[[ Entries provided, beginning ]]
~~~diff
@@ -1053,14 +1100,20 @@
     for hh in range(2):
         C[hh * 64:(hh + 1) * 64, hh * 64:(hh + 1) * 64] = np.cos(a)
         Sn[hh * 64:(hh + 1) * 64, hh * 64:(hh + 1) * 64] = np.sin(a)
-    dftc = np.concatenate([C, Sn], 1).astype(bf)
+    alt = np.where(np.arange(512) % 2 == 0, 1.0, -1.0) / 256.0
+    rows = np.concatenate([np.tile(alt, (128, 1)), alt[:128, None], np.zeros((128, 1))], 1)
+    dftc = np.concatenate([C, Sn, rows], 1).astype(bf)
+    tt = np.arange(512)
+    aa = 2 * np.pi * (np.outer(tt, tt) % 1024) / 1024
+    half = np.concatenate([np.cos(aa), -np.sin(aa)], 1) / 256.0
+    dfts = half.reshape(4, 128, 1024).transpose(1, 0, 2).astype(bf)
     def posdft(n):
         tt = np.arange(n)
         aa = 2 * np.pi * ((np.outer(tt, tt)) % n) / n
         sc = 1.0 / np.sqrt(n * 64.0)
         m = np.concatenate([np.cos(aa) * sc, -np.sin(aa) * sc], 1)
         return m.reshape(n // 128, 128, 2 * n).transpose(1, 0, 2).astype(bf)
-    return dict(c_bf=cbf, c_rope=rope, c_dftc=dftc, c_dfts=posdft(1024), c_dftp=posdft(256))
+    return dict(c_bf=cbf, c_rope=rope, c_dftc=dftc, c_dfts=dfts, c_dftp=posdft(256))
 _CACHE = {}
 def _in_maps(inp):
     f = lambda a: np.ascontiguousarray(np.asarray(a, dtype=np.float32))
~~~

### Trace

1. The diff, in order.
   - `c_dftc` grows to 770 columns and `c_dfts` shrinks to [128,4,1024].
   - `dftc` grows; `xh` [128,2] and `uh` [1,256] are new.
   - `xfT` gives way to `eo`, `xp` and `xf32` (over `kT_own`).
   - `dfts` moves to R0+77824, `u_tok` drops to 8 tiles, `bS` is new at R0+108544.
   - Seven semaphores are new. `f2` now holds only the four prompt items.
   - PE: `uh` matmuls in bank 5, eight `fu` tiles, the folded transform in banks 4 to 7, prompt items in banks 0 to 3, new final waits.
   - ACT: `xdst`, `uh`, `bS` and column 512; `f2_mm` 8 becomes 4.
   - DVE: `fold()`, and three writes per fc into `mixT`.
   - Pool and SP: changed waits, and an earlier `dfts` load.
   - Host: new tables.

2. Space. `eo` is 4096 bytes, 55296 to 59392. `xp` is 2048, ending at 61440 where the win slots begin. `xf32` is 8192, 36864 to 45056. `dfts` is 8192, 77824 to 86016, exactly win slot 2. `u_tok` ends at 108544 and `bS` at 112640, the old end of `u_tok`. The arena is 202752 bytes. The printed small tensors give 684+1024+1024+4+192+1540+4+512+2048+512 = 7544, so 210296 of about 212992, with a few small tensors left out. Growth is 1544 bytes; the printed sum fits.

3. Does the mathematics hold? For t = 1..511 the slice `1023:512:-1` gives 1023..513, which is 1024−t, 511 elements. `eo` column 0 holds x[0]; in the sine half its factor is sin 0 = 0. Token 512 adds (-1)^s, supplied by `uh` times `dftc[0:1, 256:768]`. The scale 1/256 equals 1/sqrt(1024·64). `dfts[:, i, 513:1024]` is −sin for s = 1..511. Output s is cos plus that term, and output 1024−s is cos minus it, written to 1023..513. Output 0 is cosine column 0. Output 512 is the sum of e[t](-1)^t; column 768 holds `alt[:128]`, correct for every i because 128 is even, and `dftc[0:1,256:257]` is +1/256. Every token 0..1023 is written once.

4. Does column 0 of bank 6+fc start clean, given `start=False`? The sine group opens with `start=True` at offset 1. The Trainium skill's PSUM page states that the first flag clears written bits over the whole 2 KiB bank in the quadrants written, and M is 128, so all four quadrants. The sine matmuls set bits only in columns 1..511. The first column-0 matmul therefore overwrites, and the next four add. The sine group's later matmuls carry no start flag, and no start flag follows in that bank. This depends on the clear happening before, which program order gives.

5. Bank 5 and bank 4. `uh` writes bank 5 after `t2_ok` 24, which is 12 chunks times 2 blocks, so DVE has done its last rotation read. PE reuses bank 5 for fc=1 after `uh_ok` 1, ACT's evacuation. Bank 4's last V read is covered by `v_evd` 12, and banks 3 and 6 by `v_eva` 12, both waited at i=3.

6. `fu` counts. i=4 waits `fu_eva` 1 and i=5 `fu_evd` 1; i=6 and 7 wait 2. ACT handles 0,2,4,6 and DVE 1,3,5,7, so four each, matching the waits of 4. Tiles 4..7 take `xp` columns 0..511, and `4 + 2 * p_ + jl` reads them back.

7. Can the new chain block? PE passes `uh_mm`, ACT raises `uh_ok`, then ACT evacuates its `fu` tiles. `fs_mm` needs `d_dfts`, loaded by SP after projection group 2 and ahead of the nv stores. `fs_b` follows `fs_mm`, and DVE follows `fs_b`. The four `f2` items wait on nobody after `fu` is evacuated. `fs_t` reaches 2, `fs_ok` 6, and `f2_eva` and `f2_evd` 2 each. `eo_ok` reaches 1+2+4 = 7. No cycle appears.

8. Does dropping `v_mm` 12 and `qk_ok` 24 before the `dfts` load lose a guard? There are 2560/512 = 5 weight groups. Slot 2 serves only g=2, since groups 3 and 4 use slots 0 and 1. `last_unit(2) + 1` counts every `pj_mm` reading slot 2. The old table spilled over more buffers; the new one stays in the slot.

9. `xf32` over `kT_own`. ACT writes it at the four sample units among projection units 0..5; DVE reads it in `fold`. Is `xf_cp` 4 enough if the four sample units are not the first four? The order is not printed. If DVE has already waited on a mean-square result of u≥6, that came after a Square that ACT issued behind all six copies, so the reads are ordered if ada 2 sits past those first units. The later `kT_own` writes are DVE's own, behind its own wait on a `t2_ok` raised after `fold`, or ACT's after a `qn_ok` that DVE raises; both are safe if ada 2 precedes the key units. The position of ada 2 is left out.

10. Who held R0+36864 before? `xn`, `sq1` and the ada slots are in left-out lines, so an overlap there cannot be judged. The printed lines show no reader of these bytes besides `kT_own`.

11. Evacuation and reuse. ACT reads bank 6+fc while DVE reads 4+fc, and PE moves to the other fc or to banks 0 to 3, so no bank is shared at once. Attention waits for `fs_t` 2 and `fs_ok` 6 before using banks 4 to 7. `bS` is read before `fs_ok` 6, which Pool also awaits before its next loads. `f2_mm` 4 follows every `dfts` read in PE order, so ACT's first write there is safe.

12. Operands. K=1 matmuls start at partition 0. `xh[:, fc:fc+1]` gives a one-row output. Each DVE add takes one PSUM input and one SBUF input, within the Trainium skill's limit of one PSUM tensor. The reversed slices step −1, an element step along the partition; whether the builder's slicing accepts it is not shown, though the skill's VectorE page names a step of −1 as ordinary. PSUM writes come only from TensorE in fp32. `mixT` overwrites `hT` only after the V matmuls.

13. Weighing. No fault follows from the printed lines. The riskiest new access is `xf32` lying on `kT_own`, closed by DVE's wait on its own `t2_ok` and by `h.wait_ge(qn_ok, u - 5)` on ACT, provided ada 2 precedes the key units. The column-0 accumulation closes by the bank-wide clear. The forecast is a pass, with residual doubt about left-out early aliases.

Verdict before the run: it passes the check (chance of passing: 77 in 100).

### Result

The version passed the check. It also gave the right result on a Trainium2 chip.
[[ Entries provided, end ]]
Exercise description - The entries above are to be retyped exactly, with nothing left out.

Final answer -
~~~diff
@@ -1053,14 +1100,20 @@
     for hh in range(2):
         C[hh * 64:(hh + 1) * 64, hh * 64:(hh + 1) * 64] = np.cos(a)
         Sn[hh * 64:(hh + 1) * 64, hh * 64:(hh + 1) * 64] = np.sin(a)
-    dftc = np.concatenate([C, Sn], 1).astype(bf)
+    alt = np.where(np.arange(512) % 2 == 0, 1.0, -1.0) / 256.0
+    rows = np.concatenate([np.tile(alt, (128, 1)), alt[:128, None], np.zeros((128, 1))], 1)
+    dftc = np.concatenate([C, Sn, rows], 1).astype(bf)
+    tt = np.arange(512)
+    aa = 2 * np.pi * (np.outer(tt, tt) % 1024) / 1024
+    half = np.concatenate([np.cos(aa), -np.sin(aa)], 1) / 256.0
+    dfts = half.reshape(4, 128, 1024).transpose(1, 0, 2).astype(bf)
     def posdft(n):
         tt = np.arange(n)
         aa = 2 * np.pi * ((np.outer(tt, tt)) % n) / n
         sc = 1.0 / np.sqrt(n * 64.0)
         m = np.concatenate([np.cos(aa) * sc, -np.sin(aa) * sc], 1)
         return m.reshape(n // 128, 128, 2 * n).transpose(1, 0, 2).astype(bf)
-    return dict(c_bf=cbf, c_rope=rope, c_dftc=dftc, c_dfts=posdft(1024), c_dftp=posdft(256))
+    return dict(c_bf=cbf, c_rope=rope, c_dftc=dftc, c_dfts=dfts, c_dftp=posdft(256))
 _CACHE = {}
 def _in_maps(inp):
     f = lambda a: np.ascontiguousarray(np.asarray(a, dtype=np.float32))
~~~

### Trace

1. The diff, in order.
   - `c_dftc` grows to 770 columns and `c_dfts` shrinks to [128,4,1024].
   - `dftc` grows; `xh` [128,2] and `uh` [1,256] are new.
   - `xfT` gives way to `eo`, `xp` and `xf32` (over `kT_own`).
   - `dfts` moves to R0+77824, `u_tok` drops to 8 tiles, `bS` is new at R0+108544.
   - Seven semaphores are new. `f2` now holds only the four prompt items.
   - PE: `uh` matmuls in bank 5, eight `fu` tiles, the folded transform in banks 4 to 7, prompt items in banks 0 to 3, new final waits.
   - ACT: `xdst`, `uh`, `bS` and column 512; `f2_mm` 8 becomes 4.
   - DVE: `fold()`, and three writes per fc into `mixT`.
   - Pool and SP: changed waits, and an earlier `dfts` load.
   - Host: new tables.

2. Space. `eo` is 4096 bytes, 55296 to 59392. `xp` is 2048, ending at 61440 where the win slots begin. `xf32` is 8192, 36864 to 45056. `dfts` is 8192, 77824 to 86016, exactly win slot 2. `u_tok` ends at 108544 and `bS` at 112640, the old end of `u_tok`. The arena is 202752 bytes. The printed small tensors give 684+1024+1024+4+192+1540+4+512+2048+512 = 7544, so 210296 of about 212992, with a few small tensors left out. Growth is 1544 bytes; the printed sum fits.

3. Does the mathematics hold? For t = 1..511 the slice `1023:512:-1` gives 1023..513, which is 1024−t, 511 elements. `eo` column 0 holds x[0]; in the sine half its factor is sin 0 = 0. Token 512 adds (-1)^s, supplied by `uh` times `dftc[0:1, 256:768]`. The scale 1/256 equals 1/sqrt(1024·64). `dfts[:, i, 513:1024]` is −sin for s = 1..511. Output s is cos plus that term, and output 1024−s is cos minus it, written to 1023..513. Output 0 is cosine column 0. Output 512 is the sum of e[t](-1)^t; column 768 holds `alt[:128]`, correct for every i because 128 is even, and `dftc[0:1,256:257]` is +1/256. Every token 0..1023 is written once.

4. Does column 0 of bank 6+fc start clean, given `start=False`? The sine group opens with `start=True` at offset 1. The Trainium skill's PSUM page states that the first flag clears written bits over the whole 2 KiB bank in the quadrants written, and M is 128, so all four quadrants. The sine matmuls set bits only in columns 1..511. The first column-0 matmul therefore overwrites, and the next four add. The sine group's later matmuls carry no start flag, and no start flag follows in that bank. This depends on the clear happening before, which program order gives.

5. Bank 5 and bank 4. `uh` writes bank 5 after `t2_ok` 24, which is 12 chunks times 2 blocks, so DVE has done its last rotation read. PE reuses bank 5 for fc=1 after `uh_ok` 1, ACT's evacuation. Bank 4's last V read is covered by `v_evd` 12, and banks 3 and 6 by `v_eva` 12, both waited at i=3.

6. `fu` counts. i=4 waits `fu_eva` 1 and i=5 `fu_evd` 1; i=6 and 7 wait 2. ACT handles 0,2,4,6 and DVE 1,3,5,7, so four each, matching the waits of 4. Tiles 4..7 take `xp` columns 0..511, and `4 + 2 * p_ + jl` reads them back.

7. Can the new chain block? PE passes `uh_mm`, ACT raises `uh_ok`, then ACT evacuates its `fu` tiles. `fs_mm` needs `d_dfts`, loaded by SP after projection group 2 and ahead of the nv stores. `fs_b` follows `fs_mm`, and DVE follows `fs_b`. The four `f2` items wait on nobody after `fu` is evacuated. `fs_t` reaches 2, `fs_ok` 6, and `f2_eva` and `f2_evd` 2 each. `eo_ok` reaches 1+2+4 = 7. No cycle appears.

8. Does dropping `v_mm` 12 and `qk_ok` 24 before the `dfts` load lose a guard? There are 2560/512 = 5 weight groups. Slot 2 serves only g=2, since groups 3 and 4 use slots 0 and 1. `last_unit(2) + 1` counts every `pj_mm` reading slot 2. The old table spilled over more buffers; the new one stays in the slot.

9. `xf32` over `kT_own`. ACT writes it at the four sample units among projection units 0..5; DVE reads it in `fold`. Is `xf_cp` 4 enough if the four sample units are not the first four? The order is not printed. If DVE has already waited on a mean-square result of u≥6, that came after a Square that ACT issued behind all six copies, so the reads are ordered if ada 2 sits past those first units. The later `kT_own` writes are DVE's own, behind its own wait on a `t2_ok` raised after `fold`, or ACT's after a `qn_ok` that DVE raises; both are safe if ada 2 precedes the key units. The position of ada 2 is left out.

10. Who held R0+36864 before? `xn`, `sq1` and the ada slots are in left-out lines, so an overlap there cannot be judged. The printed lines show no reader of these bytes besides `kT_own`.

11. Evacuation and reuse. ACT reads bank 6+fc while DVE reads 4+fc, and PE moves to the other fc or to banks 0 to 3, so no bank is shared at once. Attention waits for `fs_t` 2 and `fs_ok` 6 before using banks 4 to 7. `bS` is read before `fs_ok` 6, which Pool also awaits before its next loads. `f2_mm` 4 follows every `dfts` read in PE order, so ACT's first write there is safe.

12. Operands. K=1 matmuls start at partition 0. `xh[:, fc:fc+1]` gives a one-row output. Each DVE add takes one PSUM input and one SBUF input, within the Trainium skill's limit of one PSUM tensor. The reversed slices step −1, an element step along the partition; whether the builder's slicing accepts it is not shown, though the skill's VectorE page names a step of −1 as ordinary. PSUM writes come only from TensorE in fp32. `mixT` overwrites `hT` only after the V matmuls.

13. Weighing. No fault follows from the printed lines. The riskiest new access is `xf32` lying on `kT_own`, closed by DVE's wait on its own `t2_ok` and by `h.wait_ge(qn_ok, u - 5)` on ACT, provided ada 2 precedes the key units. The column-0 accumulation closes by the bank-wide clear. The forecast is a pass, with residual doubt about left-out early aliases.

Verdict before the run: it passes the check (chance of passing: 77 in 100).

### Result

The version passed the check. It also gave the right result on a Trainium2 chip.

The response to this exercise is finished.